> The problem: The response must consist of the lines below from the one with "FORGET_BIAS_LO = 2.0" through the one with "MOBA_Q_CHUNK = 32", exactly as they appear and with both ends kept.

> Dataset content:
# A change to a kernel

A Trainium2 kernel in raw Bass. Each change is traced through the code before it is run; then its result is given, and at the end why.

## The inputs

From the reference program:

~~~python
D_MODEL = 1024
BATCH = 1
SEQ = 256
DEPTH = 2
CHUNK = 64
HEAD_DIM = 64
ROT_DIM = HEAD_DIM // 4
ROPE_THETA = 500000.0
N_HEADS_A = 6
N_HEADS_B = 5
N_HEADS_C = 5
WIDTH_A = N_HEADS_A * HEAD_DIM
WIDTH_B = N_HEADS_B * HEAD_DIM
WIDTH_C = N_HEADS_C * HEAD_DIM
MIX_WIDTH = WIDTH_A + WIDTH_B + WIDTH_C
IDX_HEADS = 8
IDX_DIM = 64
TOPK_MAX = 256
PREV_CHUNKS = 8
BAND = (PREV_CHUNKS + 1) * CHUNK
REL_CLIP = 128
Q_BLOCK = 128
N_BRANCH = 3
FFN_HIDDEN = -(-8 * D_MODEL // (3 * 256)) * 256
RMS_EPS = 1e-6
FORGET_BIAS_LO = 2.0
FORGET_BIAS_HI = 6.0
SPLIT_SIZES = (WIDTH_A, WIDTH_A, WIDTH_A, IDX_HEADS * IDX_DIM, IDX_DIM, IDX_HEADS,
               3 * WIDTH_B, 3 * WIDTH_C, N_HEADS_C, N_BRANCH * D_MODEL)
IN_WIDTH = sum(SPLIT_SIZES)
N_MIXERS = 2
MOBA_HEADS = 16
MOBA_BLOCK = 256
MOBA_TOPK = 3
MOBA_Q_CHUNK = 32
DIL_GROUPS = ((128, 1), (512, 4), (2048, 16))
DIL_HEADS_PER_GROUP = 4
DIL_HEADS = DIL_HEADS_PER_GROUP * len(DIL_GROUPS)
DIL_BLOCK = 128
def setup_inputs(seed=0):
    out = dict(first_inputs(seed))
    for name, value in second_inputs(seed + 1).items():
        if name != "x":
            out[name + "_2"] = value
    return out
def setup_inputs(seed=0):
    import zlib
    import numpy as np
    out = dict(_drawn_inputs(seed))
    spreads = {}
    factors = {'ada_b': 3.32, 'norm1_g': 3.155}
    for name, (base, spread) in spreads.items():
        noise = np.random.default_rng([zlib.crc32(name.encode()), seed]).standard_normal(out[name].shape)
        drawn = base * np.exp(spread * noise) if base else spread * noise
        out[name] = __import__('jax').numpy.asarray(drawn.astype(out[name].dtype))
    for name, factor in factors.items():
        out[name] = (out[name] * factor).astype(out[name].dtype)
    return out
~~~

> Output for this task:
FORGET_BIAS_LO = 2.0
FORGET_BIAS_HI = 6.0
SPLIT_SIZES = (WIDTH_A, WIDTH_A, WIDTH_A, IDX_HEADS * IDX_DIM, IDX_DIM, IDX_HEADS,
               3 * WIDTH_B, 3 * WIDTH_C, N_HEADS_C, N_BRANCH * D_MODEL)
IN_WIDTH = sum(SPLIT_SIZES)
N_MIXERS = 2
MOBA_HEADS = 16
MOBA_BLOCK = 256
MOBA_TOPK = 3
MOBA_Q_CHUNK = 32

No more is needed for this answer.